What needs to be done: Instruction for the entries that follow: retype exactly the lines from the line with "CV_WIDTH = D_MODEL" to the line with "SG_WIDTH, D), SG_WIDTH", both included, and omit all others.

Excerpted data:
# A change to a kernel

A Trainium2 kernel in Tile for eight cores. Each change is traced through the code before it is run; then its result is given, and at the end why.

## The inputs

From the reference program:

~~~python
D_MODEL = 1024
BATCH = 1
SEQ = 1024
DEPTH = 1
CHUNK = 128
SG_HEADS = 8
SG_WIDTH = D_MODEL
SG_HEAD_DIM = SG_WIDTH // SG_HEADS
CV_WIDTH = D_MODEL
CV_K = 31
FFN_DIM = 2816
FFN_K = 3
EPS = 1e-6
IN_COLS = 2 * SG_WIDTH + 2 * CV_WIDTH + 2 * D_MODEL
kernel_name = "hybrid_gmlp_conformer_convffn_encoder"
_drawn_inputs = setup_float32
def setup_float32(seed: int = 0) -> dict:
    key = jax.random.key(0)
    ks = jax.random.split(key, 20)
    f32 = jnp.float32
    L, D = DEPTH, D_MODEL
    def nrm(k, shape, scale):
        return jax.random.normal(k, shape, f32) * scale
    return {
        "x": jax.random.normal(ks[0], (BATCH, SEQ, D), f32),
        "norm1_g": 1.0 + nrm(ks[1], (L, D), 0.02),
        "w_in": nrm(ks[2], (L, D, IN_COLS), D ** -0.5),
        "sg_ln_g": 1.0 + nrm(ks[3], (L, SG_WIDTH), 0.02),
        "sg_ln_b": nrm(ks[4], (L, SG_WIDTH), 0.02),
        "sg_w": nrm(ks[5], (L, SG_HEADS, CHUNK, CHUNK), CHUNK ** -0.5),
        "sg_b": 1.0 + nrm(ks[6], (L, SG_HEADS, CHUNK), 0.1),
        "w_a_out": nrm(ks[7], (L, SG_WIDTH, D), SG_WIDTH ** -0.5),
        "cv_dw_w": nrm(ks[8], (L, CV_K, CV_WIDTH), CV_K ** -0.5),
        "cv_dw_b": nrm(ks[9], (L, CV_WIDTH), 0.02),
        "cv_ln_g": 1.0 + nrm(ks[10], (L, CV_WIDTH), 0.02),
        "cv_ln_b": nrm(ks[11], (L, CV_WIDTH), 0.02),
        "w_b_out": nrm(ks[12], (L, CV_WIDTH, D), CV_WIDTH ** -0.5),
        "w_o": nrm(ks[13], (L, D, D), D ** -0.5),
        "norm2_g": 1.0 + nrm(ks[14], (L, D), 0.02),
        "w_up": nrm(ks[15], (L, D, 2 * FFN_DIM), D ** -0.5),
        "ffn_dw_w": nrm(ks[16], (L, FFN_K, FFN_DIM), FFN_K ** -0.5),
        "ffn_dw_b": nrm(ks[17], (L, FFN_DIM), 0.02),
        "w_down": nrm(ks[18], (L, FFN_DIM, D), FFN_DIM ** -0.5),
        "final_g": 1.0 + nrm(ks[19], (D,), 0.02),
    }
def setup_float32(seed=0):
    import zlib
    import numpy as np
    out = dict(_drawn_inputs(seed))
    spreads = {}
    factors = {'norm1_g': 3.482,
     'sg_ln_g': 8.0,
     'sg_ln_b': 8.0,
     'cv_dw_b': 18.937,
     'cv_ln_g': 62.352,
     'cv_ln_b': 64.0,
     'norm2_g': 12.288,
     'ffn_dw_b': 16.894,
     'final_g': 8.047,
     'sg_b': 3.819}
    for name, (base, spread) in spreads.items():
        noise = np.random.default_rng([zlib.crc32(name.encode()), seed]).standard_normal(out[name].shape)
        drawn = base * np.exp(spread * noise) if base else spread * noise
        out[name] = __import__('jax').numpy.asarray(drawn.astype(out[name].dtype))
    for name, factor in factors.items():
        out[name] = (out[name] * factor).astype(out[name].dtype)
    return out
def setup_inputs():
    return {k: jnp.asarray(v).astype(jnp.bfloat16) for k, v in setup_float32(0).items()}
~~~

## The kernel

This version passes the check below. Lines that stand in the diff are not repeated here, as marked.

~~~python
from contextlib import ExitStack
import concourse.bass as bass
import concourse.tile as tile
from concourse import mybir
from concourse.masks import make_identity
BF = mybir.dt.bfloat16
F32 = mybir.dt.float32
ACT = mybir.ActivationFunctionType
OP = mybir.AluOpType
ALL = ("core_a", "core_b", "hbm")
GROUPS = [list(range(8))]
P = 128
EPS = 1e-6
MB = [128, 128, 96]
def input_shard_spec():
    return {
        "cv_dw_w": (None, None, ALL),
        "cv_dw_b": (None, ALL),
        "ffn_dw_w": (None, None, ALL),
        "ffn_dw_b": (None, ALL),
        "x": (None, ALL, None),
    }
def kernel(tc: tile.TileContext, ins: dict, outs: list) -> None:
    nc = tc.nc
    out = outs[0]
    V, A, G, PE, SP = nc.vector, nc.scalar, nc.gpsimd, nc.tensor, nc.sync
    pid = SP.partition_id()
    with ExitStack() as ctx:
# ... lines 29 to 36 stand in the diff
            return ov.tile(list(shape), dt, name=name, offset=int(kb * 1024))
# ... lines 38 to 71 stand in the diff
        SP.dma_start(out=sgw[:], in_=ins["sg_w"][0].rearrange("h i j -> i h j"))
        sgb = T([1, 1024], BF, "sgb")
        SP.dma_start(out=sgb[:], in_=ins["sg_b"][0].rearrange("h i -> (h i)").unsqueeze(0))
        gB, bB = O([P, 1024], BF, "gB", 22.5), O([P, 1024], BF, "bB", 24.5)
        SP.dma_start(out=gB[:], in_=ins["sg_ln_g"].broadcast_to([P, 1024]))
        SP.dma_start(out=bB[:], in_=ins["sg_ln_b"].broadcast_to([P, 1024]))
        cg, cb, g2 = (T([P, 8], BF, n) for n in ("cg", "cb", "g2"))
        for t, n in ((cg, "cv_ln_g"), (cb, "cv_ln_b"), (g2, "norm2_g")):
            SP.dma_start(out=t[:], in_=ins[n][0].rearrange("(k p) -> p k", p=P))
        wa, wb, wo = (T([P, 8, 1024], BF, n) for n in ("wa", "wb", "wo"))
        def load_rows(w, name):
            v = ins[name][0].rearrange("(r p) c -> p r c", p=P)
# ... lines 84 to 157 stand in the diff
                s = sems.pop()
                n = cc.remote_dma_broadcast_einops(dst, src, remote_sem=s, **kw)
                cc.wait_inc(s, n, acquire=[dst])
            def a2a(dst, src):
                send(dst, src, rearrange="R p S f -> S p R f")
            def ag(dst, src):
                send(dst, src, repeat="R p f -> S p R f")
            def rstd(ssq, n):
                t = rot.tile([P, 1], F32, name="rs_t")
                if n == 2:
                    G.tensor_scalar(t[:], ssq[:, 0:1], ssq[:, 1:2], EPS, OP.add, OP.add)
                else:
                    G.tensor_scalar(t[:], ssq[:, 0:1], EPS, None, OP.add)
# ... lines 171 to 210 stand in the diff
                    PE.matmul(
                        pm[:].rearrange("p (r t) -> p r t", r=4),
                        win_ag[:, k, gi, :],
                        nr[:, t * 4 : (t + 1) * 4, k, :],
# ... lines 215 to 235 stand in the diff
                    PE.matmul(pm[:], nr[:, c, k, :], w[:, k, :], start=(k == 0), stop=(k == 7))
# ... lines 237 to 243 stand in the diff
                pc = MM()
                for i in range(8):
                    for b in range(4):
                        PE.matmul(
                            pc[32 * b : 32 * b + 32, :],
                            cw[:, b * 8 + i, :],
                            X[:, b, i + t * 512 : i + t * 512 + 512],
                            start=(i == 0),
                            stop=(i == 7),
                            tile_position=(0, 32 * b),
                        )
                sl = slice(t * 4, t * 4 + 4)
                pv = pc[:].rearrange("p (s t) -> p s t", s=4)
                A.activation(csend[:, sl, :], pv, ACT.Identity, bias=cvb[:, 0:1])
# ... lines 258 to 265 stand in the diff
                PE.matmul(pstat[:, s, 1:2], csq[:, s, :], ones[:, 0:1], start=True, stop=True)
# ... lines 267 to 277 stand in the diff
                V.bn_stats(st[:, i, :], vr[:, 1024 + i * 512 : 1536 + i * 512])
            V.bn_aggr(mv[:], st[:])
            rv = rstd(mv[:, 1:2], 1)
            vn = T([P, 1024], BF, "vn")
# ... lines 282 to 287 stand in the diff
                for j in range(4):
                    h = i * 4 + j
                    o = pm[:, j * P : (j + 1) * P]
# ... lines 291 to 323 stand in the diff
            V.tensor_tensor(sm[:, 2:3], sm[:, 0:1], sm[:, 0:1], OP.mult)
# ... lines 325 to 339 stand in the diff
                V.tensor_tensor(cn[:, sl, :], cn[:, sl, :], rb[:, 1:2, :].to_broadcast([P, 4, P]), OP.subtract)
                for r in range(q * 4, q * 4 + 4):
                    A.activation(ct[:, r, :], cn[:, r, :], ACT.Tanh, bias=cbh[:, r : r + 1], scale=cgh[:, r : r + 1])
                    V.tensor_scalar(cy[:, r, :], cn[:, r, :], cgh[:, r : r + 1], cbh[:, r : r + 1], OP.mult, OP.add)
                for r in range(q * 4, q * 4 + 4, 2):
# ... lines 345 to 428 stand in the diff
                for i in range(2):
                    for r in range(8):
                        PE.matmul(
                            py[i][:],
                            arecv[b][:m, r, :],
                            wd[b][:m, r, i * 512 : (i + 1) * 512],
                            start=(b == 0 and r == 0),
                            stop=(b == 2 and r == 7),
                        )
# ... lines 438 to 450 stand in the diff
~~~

Response to the exercise:
CV_WIDTH = D_MODEL
CV_K = 31
FFN_DIM = 2816
FFN_K = 3
EPS = 1e-6
IN_COLS = 2 * SG_WIDTH + 2 * CV_WIDTH + 2 * D_MODEL
kernel_name = "hybrid_gmlp_conformer_convffn_encoder"
_drawn_inputs = setup_float32
def setup_float32(seed: int = 0) -> dict:
    key = jax.random.key(0)
    ks = jax.random.split(key, 20)
    f32 = jnp.float32
    L, D = DEPTH, D_MODEL
    def nrm(k, shape, scale):
        return jax.random.normal(k, shape, f32) * scale
    return {
        "x": jax.random.normal(ks[0], (BATCH, SEQ, D), f32),
        "norm1_g": 1.0 + nrm(ks[1], (L, D), 0.02),
        "w_in": nrm(ks[2], (L, D, IN_COLS), D ** -0.5),
        "sg_ln_g": 1.0 + nrm(ks[3], (L, SG_WIDTH), 0.02),
        "sg_ln_b": nrm(ks[4], (L, SG_WIDTH), 0.02),
        "sg_w": nrm(ks[5], (L, SG_HEADS, CHUNK, CHUNK), CHUNK ** -0.5),
        "sg_b": 1.0 + nrm(ks[6], (L, SG_HEADS, CHUNK), 0.1),
        "w_a_out": nrm(ks[7], (L, SG_WIDTH, D), SG_WIDTH ** -0.5),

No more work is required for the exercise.